- MATERIALS PROVIDED
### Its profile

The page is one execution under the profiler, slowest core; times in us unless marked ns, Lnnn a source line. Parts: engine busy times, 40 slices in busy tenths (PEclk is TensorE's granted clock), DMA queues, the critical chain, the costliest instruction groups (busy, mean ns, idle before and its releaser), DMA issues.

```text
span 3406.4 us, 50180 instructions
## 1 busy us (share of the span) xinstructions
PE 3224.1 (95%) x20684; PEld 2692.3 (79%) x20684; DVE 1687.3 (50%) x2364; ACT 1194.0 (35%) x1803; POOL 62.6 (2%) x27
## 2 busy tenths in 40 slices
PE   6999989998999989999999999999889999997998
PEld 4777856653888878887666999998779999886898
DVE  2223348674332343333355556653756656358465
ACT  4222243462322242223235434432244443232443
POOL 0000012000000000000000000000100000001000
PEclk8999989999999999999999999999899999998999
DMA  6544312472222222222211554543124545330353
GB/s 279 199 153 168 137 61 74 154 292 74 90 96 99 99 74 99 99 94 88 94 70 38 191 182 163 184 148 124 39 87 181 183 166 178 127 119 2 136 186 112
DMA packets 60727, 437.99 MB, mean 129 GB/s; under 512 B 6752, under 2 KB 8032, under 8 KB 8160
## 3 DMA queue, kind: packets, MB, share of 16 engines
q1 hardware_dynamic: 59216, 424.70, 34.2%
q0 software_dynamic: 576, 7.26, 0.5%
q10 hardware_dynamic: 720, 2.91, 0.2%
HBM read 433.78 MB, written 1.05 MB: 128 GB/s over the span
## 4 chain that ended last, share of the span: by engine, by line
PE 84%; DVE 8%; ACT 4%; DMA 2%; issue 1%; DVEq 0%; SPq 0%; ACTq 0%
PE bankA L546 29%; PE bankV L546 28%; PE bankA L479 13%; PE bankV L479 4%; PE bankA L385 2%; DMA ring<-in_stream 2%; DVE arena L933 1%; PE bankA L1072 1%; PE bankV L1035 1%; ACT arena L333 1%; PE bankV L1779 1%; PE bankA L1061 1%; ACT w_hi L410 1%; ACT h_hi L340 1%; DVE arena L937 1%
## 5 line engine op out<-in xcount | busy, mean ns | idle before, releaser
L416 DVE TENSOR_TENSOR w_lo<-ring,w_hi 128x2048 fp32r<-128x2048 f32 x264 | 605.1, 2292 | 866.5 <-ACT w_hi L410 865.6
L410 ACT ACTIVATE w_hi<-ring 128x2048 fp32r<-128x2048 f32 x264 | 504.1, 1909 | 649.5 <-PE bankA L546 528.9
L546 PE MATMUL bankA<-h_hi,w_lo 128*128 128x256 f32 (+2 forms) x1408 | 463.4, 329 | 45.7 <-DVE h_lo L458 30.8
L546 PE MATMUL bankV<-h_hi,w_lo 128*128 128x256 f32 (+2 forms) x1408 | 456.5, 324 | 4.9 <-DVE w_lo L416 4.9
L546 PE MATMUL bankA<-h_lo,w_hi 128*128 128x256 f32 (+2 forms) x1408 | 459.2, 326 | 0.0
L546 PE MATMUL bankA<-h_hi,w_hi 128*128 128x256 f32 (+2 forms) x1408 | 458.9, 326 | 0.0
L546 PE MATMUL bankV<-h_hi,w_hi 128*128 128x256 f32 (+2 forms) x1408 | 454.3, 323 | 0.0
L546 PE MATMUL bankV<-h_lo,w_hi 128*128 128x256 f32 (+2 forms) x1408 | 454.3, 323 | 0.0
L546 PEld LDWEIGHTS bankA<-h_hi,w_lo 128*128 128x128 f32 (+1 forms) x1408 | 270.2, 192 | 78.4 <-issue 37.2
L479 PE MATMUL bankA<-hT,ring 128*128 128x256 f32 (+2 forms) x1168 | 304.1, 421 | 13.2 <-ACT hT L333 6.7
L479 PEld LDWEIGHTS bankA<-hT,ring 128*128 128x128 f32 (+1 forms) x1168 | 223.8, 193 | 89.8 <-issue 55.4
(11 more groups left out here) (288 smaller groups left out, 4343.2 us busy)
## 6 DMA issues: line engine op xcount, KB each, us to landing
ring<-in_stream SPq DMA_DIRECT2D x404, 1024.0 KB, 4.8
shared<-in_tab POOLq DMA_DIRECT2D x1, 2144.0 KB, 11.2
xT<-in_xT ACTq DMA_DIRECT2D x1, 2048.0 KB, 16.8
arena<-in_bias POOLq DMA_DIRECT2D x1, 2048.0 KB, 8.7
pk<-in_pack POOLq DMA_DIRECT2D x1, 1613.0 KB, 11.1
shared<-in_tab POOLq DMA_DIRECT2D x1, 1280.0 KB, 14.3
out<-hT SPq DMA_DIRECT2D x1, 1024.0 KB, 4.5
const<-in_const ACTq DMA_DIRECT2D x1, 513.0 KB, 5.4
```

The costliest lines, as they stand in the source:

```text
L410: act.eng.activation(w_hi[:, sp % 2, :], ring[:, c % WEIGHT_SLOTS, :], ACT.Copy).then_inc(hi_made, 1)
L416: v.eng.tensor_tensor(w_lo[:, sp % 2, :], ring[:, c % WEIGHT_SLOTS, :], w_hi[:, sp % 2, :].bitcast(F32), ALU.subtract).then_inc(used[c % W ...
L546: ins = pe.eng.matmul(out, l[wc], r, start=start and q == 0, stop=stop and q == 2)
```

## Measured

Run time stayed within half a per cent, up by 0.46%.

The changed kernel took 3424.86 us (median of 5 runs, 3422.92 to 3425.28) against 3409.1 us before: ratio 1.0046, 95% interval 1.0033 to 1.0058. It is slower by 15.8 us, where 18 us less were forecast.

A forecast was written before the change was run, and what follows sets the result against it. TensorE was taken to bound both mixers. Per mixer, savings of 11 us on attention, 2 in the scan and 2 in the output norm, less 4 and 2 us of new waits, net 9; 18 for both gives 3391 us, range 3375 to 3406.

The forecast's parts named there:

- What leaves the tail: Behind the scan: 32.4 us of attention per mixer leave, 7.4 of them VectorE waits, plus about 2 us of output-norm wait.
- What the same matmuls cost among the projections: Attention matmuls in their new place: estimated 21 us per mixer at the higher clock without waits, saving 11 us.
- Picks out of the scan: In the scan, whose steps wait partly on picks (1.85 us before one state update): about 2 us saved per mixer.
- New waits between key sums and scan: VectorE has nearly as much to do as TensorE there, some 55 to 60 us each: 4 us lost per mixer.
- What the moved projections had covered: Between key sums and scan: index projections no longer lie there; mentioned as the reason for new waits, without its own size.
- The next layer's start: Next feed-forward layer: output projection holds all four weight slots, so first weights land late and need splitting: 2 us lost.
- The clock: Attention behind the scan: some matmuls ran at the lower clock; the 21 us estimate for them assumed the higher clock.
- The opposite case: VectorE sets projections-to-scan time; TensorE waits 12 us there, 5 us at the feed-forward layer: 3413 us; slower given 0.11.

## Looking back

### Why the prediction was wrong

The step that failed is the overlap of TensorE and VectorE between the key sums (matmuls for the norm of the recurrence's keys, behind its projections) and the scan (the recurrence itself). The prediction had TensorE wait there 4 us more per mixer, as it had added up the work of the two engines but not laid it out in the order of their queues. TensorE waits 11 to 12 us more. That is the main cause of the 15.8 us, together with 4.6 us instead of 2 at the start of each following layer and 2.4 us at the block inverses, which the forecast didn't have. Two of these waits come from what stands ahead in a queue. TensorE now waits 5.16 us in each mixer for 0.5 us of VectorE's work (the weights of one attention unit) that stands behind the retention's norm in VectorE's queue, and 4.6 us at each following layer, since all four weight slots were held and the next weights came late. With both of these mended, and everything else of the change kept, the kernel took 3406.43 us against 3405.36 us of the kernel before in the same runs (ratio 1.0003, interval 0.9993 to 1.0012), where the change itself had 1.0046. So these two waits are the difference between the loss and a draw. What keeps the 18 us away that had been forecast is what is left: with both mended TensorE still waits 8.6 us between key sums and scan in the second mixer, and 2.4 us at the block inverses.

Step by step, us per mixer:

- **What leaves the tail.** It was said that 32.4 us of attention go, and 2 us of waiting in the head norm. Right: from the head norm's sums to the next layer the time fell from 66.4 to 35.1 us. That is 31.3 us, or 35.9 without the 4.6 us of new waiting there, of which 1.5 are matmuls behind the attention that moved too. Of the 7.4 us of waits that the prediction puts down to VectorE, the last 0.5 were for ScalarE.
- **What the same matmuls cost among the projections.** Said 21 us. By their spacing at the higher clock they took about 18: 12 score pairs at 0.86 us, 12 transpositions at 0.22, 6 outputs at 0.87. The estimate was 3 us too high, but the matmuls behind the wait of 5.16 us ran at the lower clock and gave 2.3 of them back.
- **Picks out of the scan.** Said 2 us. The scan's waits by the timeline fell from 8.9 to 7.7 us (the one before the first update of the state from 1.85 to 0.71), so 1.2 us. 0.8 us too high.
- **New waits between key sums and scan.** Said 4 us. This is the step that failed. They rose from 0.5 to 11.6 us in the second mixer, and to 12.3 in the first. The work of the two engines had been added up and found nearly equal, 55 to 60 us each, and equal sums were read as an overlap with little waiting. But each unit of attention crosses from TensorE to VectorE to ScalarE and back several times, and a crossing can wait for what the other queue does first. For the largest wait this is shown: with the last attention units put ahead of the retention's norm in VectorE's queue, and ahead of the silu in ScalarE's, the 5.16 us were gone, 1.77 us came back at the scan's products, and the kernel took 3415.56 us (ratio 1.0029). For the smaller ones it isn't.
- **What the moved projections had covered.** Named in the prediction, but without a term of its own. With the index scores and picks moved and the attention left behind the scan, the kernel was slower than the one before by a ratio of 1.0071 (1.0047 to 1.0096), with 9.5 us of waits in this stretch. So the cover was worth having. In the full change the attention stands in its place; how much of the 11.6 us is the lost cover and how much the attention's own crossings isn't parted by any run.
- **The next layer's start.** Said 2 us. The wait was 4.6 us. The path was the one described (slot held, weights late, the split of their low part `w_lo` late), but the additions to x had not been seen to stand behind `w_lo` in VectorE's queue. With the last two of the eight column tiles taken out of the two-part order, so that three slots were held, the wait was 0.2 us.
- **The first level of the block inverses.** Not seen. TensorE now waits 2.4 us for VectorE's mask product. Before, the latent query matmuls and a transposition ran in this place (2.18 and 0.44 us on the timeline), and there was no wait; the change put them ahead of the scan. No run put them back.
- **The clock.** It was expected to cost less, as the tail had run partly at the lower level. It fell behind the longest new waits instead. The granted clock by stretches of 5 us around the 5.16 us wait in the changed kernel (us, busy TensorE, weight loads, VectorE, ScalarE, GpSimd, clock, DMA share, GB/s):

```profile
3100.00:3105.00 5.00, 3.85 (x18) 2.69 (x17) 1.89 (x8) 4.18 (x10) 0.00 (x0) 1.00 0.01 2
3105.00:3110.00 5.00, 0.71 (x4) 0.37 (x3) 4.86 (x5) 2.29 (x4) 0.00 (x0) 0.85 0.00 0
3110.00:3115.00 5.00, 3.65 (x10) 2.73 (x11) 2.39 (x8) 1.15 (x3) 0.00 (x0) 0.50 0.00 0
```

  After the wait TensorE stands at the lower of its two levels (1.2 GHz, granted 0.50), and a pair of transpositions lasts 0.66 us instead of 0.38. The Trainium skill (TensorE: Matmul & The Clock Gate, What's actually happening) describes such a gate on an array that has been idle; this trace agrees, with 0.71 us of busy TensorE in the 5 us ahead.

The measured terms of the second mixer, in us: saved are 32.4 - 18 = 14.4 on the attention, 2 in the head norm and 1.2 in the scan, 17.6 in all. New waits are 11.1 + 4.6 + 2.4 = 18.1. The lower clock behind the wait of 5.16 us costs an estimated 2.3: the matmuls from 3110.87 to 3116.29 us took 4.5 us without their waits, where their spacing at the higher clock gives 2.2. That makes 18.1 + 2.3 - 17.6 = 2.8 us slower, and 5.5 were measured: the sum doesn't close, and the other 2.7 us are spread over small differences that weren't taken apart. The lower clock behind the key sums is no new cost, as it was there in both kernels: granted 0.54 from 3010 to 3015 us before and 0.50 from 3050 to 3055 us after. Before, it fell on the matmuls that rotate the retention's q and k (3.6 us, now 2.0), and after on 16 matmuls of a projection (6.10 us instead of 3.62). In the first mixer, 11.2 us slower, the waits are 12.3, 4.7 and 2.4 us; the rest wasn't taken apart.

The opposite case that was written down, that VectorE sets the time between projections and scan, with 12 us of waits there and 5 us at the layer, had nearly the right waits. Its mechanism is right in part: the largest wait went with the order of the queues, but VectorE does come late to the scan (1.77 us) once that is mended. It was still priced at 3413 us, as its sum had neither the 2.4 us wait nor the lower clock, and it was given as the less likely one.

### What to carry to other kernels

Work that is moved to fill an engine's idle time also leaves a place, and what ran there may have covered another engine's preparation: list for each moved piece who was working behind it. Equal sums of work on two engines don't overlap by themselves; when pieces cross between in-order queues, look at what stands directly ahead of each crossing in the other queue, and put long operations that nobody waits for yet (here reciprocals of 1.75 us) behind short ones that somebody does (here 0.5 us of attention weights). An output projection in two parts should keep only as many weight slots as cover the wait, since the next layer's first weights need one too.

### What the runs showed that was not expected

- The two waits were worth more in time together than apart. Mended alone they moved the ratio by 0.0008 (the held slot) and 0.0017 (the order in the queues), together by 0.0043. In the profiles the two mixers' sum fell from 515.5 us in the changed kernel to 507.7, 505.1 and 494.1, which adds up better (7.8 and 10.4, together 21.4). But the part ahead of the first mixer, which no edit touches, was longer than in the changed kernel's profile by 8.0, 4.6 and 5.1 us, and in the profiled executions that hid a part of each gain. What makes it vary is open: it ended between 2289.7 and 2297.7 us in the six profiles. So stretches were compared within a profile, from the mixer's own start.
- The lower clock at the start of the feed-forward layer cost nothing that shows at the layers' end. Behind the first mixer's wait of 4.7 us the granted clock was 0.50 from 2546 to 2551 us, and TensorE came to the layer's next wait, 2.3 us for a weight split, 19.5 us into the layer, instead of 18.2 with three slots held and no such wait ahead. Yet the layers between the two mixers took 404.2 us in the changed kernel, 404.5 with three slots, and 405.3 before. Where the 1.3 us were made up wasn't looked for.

- EXERCISE
If a line in the records contains the word "span", copy it.

- EXERCISE RESULT
span 3406.4 us, 50180 instructions
## 1 busy us (share of the span) xinstructions
HBM read 433.78 MB, written 1.05 MB: 128 GB/s over the span
## 4 chain that ended last, share of the span: by engine, by line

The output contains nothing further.